**Directions for this task:**
Would you return the lines between the one holding "o, [P, NB, NE * NE])" and the one holding "2048, [P, NM, NM])", inclusive, and only those, exactly as they stand in the listing below?

**Information shown:**
_ _ _ _ _

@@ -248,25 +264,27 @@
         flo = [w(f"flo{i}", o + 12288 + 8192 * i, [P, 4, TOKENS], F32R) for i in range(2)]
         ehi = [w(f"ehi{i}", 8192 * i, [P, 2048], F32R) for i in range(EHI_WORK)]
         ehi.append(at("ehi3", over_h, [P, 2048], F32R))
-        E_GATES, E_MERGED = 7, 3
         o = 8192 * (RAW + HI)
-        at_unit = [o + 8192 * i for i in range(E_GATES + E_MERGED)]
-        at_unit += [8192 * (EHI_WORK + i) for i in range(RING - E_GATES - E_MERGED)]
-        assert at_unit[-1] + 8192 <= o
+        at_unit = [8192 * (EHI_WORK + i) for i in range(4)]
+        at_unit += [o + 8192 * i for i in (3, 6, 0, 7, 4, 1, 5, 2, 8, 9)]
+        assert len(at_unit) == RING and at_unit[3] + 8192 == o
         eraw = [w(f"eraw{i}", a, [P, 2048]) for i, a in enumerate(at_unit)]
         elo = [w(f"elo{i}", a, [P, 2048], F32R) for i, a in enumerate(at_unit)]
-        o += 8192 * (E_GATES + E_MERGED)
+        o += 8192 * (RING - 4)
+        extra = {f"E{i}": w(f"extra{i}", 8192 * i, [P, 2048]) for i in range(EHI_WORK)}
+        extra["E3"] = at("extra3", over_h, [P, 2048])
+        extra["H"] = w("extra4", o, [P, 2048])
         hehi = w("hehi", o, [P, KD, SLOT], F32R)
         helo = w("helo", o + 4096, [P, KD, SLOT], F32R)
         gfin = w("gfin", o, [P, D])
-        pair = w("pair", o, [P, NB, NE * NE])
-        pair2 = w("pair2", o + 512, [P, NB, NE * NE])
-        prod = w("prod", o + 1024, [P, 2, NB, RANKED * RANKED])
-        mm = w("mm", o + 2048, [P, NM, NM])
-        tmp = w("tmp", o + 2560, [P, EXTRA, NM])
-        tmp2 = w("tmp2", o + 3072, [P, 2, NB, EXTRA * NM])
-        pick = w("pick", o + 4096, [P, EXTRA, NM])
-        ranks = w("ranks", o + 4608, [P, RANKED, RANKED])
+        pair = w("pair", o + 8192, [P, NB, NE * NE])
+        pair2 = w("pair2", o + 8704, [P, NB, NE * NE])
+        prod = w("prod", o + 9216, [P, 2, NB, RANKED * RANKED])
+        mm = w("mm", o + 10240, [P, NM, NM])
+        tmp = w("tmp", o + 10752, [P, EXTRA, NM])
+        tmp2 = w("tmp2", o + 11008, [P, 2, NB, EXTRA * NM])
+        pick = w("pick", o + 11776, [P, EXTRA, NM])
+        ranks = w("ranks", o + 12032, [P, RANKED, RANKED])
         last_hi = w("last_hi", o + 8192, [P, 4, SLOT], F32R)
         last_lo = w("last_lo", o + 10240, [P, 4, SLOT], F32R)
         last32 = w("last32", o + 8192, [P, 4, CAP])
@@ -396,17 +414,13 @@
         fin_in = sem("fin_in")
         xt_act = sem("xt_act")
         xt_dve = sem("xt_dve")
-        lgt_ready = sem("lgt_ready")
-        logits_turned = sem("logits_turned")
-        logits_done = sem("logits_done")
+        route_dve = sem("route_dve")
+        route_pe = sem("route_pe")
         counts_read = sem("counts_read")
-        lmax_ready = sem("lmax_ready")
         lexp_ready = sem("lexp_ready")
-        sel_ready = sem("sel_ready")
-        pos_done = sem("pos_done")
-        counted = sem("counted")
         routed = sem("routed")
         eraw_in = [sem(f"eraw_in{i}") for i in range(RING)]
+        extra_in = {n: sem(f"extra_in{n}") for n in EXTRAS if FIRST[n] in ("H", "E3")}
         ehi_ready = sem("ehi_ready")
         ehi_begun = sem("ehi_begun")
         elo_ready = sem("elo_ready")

_ _ _ _ _

**Result of this task:**
-        pair = w("pair", o, [P, NB, NE * NE])
-        pair2 = w("pair2", o + 512, [P, NB, NE * NE])
-        prod = w("prod", o + 1024, [P, 2, NB, RANKED * RANKED])
-        mm = w("mm", o + 2048, [P, NM, NM])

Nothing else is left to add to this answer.